### WORK ITEM
Within the records, determine how many lines contain the word "while". Your reply must consist of that number only.

### INPUT DATA
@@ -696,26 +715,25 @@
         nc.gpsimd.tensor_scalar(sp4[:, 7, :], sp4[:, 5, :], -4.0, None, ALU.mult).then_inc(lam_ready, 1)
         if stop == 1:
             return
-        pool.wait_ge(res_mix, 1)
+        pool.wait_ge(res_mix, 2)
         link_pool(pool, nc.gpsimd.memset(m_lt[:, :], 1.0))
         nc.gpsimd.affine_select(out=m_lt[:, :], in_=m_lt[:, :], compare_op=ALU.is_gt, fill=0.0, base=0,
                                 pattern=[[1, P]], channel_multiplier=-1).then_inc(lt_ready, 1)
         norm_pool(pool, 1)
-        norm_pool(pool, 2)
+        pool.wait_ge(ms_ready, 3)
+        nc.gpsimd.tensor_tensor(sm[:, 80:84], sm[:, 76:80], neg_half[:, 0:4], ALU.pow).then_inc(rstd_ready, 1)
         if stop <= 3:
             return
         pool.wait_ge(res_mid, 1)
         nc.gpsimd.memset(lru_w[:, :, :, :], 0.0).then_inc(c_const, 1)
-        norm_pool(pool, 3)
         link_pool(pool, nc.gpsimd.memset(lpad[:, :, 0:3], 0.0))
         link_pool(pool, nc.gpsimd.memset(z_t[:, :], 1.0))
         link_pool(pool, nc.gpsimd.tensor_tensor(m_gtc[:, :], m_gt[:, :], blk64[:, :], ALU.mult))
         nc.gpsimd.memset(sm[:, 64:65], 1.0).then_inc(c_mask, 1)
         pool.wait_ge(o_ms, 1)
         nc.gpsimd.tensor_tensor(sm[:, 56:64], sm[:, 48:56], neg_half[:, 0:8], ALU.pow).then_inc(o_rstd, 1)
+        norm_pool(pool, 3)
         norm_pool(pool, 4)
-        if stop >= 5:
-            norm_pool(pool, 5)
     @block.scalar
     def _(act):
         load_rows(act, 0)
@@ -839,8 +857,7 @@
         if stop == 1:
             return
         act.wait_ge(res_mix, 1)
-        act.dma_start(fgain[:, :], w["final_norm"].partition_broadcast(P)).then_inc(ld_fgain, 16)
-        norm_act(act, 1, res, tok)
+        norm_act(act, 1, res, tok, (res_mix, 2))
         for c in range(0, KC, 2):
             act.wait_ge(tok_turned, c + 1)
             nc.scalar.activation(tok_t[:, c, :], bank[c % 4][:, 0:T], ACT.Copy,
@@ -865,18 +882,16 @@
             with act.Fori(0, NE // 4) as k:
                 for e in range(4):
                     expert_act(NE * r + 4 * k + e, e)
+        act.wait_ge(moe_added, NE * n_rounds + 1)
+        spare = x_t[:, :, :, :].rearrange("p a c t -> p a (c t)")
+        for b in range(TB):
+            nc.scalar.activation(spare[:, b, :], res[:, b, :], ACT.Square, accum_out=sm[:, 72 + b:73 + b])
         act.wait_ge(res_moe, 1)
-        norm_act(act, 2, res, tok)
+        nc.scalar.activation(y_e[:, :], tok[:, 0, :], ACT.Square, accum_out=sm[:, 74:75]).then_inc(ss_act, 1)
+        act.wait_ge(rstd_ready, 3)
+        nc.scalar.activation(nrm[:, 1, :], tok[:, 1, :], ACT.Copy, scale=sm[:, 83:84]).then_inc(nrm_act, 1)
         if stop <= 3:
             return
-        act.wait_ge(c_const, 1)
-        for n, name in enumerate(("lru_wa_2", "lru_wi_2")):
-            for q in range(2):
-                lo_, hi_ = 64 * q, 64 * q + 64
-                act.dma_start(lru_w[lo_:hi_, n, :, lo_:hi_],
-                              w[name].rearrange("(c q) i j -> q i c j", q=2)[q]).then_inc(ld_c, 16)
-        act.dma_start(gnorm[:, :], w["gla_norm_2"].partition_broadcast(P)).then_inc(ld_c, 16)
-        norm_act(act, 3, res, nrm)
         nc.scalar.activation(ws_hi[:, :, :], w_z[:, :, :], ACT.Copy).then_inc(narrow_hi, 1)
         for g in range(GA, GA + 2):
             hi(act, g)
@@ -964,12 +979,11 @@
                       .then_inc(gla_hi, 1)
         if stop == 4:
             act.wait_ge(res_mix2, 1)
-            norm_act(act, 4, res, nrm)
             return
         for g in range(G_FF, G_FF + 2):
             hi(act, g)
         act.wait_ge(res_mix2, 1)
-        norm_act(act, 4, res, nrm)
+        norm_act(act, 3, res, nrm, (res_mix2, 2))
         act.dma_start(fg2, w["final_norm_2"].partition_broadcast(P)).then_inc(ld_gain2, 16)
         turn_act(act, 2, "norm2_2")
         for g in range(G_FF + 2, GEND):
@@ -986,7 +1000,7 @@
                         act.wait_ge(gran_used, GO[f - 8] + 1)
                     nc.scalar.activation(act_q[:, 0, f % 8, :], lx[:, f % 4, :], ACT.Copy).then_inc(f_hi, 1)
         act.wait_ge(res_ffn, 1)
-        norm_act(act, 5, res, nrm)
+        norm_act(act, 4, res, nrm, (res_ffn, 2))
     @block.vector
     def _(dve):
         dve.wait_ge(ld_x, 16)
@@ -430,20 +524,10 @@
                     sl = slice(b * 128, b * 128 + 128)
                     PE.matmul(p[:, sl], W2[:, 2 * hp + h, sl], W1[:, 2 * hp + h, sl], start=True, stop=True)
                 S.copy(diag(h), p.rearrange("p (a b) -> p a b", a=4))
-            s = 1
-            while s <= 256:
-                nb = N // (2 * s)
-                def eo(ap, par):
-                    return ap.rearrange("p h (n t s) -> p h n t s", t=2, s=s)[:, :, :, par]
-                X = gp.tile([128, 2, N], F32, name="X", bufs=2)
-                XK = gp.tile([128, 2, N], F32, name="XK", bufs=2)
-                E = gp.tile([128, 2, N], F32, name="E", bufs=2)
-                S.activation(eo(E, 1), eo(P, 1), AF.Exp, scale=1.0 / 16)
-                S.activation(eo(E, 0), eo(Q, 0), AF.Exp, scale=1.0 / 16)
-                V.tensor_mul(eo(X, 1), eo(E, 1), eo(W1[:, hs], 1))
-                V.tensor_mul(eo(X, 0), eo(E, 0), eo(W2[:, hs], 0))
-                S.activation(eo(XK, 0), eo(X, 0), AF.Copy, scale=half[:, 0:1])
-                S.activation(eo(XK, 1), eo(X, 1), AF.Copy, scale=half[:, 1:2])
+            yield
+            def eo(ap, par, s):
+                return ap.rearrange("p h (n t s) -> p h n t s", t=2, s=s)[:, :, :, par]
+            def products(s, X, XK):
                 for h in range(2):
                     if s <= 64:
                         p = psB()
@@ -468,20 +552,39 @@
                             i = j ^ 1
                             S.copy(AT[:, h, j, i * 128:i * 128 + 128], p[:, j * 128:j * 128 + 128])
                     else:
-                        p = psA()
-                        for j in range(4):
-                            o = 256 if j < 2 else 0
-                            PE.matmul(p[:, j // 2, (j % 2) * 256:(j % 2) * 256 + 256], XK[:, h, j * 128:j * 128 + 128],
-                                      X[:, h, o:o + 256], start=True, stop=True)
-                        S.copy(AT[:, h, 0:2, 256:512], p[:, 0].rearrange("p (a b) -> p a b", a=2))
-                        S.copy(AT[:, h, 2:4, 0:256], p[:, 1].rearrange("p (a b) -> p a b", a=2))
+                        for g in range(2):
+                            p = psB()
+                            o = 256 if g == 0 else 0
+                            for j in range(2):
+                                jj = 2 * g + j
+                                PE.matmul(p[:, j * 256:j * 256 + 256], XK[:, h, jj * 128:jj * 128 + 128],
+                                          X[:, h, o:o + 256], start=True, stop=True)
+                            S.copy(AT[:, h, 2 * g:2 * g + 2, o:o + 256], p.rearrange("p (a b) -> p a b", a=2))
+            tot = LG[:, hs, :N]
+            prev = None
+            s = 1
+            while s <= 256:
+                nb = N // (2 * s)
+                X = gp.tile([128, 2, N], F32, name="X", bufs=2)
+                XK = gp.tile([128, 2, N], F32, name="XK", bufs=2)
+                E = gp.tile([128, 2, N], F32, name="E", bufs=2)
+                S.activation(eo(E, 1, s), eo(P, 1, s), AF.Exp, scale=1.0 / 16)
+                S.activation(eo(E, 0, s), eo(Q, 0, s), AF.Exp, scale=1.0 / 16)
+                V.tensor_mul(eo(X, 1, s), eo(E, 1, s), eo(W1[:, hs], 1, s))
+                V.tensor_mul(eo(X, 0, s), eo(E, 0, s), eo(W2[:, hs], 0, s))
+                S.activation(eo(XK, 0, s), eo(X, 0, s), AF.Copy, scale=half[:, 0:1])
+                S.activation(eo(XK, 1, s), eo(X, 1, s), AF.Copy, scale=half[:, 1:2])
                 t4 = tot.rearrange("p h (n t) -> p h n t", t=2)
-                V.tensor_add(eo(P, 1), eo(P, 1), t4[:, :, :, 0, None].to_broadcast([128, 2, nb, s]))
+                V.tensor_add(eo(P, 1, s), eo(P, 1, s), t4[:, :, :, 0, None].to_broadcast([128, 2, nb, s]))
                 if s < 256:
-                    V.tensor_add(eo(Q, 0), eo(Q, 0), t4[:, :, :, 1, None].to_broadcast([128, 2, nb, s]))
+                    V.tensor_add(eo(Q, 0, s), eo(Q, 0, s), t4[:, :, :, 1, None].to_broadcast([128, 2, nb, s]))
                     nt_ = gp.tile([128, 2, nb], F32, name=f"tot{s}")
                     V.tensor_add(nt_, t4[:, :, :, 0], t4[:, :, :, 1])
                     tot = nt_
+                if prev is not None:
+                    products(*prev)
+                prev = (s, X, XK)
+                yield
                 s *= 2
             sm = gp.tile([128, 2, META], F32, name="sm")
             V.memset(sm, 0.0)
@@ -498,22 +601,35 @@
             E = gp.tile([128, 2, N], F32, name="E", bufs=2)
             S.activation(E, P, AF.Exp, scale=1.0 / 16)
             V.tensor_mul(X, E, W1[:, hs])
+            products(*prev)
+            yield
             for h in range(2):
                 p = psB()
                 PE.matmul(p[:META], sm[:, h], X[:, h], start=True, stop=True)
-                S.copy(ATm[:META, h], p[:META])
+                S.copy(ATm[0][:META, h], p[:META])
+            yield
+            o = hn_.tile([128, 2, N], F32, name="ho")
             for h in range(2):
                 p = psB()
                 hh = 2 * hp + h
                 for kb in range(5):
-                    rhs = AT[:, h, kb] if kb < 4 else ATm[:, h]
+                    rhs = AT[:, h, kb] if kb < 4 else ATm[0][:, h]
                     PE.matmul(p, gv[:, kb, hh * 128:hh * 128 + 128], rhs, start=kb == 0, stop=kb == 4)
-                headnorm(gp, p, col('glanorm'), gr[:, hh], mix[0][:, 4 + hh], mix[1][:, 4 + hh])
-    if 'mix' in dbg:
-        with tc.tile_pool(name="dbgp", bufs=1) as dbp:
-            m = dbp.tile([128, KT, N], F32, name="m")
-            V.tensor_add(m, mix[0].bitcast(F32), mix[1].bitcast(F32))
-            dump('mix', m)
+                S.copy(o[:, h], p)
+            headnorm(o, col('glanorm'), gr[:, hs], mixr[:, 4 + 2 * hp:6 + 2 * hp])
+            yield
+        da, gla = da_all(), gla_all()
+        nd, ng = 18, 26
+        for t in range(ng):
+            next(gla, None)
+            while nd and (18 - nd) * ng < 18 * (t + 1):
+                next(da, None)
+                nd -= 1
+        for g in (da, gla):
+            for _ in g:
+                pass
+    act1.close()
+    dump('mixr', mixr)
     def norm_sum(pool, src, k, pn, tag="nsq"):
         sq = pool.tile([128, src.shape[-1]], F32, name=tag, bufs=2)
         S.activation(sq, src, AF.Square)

### ANSWER SECTION
3